### Prompt
Go through the entries below and print, exactly, the lines starting at the one with "always uses tag" and ending at the one with "2. SBUF space", keeping both ends and no others.

■ ■ ■ ■

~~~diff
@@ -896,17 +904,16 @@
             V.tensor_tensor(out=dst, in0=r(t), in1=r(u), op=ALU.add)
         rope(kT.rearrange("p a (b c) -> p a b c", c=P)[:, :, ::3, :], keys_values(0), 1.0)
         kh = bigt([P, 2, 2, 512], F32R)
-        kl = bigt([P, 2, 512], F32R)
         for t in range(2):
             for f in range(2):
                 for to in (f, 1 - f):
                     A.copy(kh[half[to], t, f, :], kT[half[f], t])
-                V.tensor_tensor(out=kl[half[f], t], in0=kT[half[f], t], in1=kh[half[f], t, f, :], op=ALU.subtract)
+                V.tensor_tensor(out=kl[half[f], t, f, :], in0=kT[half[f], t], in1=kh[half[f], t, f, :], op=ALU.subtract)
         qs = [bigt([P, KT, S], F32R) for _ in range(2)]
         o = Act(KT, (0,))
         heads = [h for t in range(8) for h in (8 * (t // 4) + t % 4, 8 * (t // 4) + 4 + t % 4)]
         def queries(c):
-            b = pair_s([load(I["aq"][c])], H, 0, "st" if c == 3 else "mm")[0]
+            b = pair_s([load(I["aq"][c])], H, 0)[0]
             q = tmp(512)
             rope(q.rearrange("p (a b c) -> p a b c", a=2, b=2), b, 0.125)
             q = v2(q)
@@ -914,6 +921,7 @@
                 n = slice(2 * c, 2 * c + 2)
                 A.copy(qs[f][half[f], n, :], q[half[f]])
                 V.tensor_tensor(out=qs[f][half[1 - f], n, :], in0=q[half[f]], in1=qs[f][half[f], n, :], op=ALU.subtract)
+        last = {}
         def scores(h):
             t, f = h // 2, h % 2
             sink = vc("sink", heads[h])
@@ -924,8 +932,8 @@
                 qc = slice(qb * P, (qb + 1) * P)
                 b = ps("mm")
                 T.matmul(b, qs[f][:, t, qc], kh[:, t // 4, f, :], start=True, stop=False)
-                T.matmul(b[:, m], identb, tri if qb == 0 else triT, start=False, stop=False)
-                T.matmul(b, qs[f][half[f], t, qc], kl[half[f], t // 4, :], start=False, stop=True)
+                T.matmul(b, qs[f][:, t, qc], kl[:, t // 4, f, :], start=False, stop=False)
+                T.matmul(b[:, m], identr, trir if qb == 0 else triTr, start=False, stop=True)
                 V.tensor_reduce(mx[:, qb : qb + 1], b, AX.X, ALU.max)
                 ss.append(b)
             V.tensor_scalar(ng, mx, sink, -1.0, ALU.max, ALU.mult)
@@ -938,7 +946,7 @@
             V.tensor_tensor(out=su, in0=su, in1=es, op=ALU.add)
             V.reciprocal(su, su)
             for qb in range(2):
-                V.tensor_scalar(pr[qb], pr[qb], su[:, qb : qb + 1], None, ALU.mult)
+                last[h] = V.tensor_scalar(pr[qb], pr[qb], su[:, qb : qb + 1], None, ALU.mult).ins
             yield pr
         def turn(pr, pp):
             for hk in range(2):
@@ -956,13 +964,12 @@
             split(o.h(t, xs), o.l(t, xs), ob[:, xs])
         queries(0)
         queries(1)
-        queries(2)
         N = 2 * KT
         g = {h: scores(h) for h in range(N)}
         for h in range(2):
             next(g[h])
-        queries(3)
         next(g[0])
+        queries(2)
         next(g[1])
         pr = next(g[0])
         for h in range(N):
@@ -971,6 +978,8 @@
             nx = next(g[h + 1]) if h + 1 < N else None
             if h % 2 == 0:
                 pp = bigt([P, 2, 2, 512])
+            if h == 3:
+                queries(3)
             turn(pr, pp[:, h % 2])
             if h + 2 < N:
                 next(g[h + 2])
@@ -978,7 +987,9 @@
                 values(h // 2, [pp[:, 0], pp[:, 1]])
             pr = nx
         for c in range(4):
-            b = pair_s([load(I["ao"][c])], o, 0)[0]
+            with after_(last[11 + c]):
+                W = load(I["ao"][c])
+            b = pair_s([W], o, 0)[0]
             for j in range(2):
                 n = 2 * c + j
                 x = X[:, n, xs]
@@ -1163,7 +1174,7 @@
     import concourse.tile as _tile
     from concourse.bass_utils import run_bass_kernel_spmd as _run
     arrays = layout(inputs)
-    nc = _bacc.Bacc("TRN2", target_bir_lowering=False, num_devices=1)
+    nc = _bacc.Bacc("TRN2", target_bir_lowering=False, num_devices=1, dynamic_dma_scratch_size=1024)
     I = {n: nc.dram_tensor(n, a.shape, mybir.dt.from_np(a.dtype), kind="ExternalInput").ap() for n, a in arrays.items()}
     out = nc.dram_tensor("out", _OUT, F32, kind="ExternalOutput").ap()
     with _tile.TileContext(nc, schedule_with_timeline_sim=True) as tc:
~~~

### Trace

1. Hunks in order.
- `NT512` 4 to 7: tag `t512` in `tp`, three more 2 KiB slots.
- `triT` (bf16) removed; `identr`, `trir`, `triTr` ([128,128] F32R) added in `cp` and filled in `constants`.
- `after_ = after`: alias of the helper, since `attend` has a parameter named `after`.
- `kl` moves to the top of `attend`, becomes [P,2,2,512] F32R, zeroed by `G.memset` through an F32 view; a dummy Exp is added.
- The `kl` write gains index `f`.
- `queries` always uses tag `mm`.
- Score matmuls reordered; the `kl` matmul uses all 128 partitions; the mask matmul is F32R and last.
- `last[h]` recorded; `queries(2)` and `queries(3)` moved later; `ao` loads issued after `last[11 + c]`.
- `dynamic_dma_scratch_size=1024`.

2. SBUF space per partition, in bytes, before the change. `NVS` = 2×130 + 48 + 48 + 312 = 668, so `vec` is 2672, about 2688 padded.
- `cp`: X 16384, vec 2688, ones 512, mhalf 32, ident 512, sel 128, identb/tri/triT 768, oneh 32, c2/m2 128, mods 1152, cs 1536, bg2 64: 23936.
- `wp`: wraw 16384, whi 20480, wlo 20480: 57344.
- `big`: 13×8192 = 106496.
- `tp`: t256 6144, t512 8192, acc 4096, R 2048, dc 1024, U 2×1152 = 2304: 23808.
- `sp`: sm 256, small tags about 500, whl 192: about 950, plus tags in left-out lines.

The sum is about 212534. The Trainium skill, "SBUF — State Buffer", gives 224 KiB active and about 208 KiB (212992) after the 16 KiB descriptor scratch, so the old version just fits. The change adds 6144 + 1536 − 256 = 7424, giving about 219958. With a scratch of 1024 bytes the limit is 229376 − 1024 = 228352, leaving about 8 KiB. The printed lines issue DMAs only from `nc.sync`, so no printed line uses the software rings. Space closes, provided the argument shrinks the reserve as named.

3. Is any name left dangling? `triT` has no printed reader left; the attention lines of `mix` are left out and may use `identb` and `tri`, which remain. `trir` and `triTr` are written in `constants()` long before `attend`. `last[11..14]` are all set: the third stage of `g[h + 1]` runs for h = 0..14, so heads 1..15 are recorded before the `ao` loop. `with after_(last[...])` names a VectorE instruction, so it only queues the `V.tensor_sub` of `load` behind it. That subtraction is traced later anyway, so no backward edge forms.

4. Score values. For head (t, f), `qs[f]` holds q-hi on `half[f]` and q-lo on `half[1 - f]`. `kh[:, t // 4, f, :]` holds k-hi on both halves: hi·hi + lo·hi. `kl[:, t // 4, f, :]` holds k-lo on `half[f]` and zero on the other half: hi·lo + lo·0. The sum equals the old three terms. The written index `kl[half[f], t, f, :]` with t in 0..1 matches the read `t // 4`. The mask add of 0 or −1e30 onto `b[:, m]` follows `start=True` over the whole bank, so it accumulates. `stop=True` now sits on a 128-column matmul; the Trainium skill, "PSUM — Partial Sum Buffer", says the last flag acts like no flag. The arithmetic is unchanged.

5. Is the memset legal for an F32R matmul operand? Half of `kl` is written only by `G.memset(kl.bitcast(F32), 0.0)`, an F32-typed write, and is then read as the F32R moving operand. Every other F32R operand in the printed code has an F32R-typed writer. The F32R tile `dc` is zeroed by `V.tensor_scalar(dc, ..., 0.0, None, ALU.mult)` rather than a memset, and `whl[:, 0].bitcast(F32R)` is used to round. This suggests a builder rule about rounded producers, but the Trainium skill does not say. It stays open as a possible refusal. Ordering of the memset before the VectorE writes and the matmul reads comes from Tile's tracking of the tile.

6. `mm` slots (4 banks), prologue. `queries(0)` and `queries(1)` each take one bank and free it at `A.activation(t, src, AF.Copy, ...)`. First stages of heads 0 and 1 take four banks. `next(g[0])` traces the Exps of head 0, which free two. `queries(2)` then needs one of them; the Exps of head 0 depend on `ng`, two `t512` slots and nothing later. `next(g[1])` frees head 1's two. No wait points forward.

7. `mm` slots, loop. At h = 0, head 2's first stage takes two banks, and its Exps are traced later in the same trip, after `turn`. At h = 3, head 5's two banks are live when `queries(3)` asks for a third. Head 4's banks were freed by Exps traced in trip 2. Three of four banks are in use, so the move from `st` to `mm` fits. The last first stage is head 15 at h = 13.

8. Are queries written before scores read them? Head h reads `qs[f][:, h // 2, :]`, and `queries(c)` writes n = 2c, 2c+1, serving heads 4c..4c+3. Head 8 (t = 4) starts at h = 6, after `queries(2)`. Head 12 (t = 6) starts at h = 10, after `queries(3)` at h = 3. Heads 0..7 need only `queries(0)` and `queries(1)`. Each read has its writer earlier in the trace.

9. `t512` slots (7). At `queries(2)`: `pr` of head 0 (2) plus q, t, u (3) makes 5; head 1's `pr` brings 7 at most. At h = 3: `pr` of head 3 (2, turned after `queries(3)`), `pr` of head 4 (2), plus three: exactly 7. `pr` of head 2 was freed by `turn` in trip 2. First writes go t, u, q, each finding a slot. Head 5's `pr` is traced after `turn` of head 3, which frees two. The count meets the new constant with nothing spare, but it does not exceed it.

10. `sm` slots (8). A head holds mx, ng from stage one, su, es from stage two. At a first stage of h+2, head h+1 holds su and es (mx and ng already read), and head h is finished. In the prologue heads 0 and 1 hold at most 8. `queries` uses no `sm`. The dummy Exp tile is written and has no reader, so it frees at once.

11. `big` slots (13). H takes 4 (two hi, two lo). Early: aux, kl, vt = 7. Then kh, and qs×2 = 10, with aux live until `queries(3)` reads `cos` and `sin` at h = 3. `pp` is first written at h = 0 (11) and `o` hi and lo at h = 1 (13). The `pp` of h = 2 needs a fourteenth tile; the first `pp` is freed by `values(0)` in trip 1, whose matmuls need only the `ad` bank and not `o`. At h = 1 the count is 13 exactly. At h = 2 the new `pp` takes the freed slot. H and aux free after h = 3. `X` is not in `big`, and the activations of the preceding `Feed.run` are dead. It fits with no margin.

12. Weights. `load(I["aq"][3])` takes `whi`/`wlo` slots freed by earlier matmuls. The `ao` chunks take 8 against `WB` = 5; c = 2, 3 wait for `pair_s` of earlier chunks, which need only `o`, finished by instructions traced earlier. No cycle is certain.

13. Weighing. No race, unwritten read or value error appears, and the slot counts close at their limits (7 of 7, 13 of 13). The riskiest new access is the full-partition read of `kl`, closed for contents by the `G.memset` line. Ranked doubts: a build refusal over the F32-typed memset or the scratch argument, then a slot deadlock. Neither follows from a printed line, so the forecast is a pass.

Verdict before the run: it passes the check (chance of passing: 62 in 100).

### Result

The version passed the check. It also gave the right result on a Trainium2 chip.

■ ■ ■ ■

### Exercise solution
- `queries` always uses tag `mm`.
- Score matmuls reordered; the `kl` matmul uses all 128 partitions; the mask matmul is F32R and last.
- `last[h]` recorded; `queries(2)` and `queries(3)` moved later; `ao` loads issued after `last[11 + c]`.
- `dynamic_dma_scratch_size=1024`.

2. SBUF space per partition, in bytes, before the change. `NVS` = 2×130 + 48 + 48 + 312 = 668, so `vec` is 2672, about 2688 padded.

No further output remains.